> **Requirement**:
Search the listing for the word "offset" and return each line that contains it.

> **Data provided**:
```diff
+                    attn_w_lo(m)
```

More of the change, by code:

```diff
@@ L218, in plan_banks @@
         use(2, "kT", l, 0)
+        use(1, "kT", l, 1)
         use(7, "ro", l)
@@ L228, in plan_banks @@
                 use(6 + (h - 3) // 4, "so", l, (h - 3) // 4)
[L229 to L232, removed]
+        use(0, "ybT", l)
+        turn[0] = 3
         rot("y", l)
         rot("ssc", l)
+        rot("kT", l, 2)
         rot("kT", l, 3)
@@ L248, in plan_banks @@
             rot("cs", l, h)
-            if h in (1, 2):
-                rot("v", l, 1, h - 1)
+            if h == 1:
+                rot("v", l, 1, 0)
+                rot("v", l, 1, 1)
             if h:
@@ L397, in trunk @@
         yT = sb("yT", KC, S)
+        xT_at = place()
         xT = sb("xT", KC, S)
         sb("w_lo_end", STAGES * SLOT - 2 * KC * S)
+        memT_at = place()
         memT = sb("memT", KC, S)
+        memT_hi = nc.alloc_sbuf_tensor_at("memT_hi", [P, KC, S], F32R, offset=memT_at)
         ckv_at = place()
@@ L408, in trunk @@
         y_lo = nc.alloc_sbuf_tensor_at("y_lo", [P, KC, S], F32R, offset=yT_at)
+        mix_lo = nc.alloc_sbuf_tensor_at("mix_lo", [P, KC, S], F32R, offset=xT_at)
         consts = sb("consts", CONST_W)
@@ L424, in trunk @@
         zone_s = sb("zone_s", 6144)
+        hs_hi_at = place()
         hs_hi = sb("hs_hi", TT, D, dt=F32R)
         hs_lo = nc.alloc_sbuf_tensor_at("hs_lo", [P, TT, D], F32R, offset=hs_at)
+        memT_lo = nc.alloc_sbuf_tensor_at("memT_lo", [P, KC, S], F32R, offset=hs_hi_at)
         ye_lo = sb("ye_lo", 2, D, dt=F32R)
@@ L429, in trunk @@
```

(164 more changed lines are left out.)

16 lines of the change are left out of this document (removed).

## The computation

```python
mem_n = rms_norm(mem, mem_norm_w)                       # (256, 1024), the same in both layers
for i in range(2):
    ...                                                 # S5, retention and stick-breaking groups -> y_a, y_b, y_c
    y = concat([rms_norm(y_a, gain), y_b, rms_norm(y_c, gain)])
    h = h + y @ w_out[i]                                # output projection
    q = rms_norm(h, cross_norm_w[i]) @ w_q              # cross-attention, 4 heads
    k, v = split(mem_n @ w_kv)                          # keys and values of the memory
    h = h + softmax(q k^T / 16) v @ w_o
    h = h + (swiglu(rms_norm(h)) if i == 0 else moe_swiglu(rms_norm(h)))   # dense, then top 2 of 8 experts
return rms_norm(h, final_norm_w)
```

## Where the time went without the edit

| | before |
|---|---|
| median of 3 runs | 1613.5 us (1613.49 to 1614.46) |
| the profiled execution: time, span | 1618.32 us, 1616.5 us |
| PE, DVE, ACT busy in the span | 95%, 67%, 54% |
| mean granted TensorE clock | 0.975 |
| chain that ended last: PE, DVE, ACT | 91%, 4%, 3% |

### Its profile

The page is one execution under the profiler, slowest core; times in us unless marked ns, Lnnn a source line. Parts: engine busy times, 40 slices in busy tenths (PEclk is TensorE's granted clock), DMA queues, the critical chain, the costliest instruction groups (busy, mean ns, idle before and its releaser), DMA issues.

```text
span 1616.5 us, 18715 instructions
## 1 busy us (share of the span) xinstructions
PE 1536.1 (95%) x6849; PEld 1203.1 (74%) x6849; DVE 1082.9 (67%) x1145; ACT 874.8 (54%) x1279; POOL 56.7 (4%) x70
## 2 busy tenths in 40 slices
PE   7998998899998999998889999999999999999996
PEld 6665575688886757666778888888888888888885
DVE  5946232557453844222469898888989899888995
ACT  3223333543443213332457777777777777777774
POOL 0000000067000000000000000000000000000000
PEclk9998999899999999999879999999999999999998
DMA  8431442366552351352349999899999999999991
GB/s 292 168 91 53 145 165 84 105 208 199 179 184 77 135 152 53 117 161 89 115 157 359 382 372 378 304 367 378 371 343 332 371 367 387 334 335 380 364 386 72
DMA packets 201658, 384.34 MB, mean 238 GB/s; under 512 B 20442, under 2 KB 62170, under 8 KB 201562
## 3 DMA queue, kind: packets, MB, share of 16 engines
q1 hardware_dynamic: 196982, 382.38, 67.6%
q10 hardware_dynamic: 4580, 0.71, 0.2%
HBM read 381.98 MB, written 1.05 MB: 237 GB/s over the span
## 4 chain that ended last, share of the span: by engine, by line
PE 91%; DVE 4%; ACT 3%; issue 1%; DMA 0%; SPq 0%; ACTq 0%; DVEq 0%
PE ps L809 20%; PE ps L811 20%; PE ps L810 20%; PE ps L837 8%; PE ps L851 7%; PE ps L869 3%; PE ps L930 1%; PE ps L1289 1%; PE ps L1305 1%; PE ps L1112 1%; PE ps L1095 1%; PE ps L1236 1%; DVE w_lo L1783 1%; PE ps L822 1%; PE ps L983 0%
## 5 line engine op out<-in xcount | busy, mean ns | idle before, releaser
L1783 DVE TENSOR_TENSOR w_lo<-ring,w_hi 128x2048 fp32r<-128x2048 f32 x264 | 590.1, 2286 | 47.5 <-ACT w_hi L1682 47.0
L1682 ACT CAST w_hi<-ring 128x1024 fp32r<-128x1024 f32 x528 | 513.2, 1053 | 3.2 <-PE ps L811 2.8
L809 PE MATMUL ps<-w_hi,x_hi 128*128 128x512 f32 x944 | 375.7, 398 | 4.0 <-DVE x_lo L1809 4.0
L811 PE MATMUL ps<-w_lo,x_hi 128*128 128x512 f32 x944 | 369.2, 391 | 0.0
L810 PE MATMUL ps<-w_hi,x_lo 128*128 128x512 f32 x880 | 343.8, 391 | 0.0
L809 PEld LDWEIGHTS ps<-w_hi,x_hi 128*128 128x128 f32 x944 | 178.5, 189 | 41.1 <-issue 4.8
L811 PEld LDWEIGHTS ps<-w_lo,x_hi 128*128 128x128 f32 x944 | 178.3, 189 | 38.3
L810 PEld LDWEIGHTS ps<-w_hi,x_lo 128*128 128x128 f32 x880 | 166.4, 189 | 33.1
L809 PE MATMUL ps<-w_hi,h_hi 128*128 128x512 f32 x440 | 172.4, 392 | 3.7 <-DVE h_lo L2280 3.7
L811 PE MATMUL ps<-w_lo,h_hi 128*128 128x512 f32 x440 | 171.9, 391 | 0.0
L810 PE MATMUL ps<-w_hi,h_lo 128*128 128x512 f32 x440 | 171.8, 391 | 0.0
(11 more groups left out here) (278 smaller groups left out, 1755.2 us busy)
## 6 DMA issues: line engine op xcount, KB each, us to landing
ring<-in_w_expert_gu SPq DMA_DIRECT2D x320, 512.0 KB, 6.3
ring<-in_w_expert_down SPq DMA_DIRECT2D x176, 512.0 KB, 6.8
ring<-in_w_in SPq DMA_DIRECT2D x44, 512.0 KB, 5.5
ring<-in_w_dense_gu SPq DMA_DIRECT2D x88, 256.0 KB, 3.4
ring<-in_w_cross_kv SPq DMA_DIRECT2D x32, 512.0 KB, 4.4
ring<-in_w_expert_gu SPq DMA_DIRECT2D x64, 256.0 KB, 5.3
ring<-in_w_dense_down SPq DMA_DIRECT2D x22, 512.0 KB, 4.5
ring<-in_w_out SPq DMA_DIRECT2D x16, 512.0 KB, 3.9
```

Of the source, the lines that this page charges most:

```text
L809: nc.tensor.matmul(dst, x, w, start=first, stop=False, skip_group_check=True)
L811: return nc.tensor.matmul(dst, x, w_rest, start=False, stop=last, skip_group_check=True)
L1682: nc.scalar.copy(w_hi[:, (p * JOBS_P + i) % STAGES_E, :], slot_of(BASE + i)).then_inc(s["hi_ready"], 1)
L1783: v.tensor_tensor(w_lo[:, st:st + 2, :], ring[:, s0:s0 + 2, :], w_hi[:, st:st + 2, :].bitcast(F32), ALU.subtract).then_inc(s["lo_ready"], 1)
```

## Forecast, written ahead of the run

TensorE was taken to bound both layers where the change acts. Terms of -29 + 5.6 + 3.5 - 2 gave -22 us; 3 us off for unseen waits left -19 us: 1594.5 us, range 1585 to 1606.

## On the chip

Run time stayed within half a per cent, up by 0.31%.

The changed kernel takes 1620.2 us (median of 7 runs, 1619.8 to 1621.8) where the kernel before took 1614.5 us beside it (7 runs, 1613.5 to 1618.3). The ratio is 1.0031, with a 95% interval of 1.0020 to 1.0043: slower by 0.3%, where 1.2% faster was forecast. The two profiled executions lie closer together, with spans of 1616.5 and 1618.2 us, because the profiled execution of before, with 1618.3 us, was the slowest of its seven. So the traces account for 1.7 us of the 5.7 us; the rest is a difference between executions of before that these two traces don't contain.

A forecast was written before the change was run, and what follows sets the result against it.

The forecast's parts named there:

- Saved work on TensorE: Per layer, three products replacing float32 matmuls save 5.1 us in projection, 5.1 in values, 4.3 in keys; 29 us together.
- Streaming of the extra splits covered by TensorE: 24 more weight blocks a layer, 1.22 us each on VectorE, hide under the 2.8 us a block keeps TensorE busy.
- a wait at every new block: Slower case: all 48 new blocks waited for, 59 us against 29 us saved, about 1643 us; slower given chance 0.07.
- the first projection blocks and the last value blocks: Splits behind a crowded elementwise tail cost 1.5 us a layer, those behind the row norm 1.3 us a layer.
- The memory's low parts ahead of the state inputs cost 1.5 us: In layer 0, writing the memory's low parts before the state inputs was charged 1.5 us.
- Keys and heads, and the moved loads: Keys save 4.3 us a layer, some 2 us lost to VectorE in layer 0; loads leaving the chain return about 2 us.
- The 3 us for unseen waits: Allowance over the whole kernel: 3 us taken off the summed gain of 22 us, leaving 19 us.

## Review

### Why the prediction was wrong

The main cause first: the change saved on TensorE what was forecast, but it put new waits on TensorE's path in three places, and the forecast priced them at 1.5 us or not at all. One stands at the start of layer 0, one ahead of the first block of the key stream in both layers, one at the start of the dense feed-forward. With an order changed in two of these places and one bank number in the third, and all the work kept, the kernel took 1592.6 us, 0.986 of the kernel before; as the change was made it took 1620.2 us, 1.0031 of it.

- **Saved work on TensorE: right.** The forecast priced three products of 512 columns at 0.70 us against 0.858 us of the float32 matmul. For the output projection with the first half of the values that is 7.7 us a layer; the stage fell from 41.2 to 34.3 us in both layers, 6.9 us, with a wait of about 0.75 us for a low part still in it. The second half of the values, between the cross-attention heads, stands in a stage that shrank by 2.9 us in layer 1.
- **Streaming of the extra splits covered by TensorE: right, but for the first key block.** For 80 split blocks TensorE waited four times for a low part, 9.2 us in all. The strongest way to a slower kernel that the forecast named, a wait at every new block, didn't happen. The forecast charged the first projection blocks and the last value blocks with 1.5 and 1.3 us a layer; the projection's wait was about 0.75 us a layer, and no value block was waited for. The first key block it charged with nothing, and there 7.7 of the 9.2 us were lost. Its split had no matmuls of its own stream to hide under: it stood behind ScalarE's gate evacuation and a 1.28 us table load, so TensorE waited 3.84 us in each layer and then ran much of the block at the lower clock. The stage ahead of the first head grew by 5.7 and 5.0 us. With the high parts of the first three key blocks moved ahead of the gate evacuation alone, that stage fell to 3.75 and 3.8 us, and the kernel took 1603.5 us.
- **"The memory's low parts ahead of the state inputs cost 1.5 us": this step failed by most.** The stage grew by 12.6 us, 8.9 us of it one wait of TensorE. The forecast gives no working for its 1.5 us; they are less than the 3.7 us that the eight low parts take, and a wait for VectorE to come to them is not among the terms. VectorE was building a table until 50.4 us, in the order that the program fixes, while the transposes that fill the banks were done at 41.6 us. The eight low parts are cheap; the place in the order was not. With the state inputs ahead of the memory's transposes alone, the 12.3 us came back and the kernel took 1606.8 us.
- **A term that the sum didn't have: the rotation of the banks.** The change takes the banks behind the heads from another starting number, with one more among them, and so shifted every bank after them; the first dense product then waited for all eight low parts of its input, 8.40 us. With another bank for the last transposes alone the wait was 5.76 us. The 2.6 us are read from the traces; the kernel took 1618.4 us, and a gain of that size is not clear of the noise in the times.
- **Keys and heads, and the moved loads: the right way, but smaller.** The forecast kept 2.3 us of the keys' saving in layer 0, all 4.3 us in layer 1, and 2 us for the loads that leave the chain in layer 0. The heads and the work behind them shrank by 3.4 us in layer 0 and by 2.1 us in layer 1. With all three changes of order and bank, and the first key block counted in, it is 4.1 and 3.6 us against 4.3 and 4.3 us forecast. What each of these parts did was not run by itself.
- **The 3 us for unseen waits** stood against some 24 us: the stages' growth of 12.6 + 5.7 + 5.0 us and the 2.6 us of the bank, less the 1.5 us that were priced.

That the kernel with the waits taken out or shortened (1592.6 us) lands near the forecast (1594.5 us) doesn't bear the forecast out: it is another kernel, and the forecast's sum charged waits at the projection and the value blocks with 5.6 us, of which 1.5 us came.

* * *

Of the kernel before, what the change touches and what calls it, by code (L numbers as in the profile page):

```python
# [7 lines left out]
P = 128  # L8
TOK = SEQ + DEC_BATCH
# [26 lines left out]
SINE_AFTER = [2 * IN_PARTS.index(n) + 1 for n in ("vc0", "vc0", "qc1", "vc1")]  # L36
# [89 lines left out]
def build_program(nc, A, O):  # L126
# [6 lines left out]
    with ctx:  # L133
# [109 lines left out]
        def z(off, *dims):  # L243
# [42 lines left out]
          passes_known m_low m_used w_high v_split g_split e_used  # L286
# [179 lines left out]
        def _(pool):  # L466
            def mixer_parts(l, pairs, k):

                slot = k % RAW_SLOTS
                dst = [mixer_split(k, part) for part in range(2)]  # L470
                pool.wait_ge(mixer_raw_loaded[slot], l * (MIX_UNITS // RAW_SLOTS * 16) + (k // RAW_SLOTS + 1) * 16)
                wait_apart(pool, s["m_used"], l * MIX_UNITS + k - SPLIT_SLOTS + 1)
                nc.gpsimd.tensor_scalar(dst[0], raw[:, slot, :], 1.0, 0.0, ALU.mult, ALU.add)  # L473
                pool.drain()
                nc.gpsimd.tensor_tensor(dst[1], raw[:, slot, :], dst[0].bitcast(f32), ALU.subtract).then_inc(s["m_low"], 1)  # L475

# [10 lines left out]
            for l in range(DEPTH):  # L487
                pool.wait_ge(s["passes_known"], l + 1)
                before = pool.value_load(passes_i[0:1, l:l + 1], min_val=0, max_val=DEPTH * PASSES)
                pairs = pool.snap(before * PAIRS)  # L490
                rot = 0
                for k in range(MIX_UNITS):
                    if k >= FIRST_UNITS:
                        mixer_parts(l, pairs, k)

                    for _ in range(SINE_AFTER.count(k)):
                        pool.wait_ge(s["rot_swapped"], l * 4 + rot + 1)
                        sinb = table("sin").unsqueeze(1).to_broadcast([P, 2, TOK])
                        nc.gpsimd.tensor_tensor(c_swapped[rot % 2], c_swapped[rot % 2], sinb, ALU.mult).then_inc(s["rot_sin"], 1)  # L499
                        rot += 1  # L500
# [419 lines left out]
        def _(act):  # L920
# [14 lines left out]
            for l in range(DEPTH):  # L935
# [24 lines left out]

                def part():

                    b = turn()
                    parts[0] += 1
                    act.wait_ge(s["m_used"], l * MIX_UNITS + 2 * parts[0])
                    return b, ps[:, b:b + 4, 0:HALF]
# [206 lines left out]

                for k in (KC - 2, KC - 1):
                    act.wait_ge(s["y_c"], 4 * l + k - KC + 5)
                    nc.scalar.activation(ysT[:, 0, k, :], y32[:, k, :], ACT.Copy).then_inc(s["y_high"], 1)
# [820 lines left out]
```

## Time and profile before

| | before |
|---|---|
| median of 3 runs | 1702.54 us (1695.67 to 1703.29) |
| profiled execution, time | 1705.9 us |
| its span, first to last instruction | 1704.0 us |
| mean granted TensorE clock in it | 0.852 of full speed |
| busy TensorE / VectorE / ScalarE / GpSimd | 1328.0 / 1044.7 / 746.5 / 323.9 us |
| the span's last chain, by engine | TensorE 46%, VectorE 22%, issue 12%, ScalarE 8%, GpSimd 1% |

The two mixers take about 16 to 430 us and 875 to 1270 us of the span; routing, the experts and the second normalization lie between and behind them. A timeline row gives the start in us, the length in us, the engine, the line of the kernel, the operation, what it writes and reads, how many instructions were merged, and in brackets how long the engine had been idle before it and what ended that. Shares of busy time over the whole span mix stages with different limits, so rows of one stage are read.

...

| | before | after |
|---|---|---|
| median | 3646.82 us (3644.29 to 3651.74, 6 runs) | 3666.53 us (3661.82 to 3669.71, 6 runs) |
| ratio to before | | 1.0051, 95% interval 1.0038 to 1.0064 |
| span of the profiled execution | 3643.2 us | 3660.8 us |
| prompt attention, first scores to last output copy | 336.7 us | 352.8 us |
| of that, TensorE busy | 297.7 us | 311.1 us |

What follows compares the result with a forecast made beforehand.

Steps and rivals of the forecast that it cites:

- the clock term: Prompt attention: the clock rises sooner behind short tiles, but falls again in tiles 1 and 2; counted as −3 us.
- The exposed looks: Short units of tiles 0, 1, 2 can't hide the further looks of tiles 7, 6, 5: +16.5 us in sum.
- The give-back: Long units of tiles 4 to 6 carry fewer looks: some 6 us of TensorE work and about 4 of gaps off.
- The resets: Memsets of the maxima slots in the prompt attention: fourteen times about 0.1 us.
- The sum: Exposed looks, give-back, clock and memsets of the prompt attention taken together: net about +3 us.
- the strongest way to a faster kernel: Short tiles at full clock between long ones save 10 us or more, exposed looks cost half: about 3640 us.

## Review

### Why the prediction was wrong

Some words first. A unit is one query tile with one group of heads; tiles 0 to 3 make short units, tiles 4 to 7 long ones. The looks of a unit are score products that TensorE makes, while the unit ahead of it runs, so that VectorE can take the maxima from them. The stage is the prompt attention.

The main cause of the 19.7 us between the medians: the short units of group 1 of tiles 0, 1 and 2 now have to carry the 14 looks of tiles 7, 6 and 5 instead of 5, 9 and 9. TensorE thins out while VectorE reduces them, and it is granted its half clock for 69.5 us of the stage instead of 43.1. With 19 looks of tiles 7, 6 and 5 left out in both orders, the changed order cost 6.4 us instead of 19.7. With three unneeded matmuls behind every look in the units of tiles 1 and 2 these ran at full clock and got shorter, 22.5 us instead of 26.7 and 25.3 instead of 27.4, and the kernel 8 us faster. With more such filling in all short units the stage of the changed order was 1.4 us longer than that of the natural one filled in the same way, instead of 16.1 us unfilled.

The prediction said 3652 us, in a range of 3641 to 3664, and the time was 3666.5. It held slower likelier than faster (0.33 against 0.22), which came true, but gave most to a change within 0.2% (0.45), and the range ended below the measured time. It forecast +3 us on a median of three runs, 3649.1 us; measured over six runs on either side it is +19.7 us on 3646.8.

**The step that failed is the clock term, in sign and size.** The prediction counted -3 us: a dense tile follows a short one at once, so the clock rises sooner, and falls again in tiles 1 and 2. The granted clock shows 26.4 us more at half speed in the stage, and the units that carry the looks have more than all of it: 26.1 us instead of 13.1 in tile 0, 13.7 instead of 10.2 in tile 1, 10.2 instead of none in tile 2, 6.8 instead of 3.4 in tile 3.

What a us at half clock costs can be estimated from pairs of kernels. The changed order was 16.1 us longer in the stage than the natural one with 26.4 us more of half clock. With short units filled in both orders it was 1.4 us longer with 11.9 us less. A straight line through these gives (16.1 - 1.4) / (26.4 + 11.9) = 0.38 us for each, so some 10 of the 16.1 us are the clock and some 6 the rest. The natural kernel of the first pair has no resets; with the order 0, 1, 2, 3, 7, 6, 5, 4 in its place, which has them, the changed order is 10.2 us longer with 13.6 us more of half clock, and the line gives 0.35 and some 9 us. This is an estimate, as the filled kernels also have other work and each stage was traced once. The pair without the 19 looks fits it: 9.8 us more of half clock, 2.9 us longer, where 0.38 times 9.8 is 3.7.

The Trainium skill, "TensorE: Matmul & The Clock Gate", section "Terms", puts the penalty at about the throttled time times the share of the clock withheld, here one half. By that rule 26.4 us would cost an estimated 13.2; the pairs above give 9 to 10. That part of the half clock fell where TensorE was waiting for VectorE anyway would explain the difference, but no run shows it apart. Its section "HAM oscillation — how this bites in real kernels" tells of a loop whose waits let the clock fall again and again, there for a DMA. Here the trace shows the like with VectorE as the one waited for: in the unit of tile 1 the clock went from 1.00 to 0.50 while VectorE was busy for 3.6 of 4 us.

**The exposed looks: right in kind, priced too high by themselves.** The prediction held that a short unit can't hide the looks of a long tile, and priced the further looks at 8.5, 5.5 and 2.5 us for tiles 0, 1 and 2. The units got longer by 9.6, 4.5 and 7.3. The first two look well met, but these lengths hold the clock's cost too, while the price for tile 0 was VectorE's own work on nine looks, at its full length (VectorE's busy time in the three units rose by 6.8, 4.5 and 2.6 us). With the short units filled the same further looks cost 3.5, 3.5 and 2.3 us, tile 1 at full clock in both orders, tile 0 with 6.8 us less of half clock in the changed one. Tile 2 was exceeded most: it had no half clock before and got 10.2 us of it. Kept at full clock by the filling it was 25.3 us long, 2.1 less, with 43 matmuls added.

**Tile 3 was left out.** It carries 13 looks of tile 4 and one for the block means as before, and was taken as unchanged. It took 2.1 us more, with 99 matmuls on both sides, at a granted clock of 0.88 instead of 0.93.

> **Answer below**:
+        memT_hi = nc.alloc_sbuf_tensor_at("memT_hi", [P, KC, S], F32R, offset=memT_at)
         y_lo = nc.alloc_sbuf_tensor_at("y_lo", [P, KC, S], F32R, offset=yT_at)
+        mix_lo = nc.alloc_sbuf_tensor_at("mix_lo", [P, KC, S], F32R, offset=xT_at)
         hs_lo = nc.alloc_sbuf_tensor_at("hs_lo", [P, TT, D], F32R, offset=hs_at)
+        memT_lo = nc.alloc_sbuf_tensor_at("memT_lo", [P, KC, S], F32R, offset=hs_hi_at)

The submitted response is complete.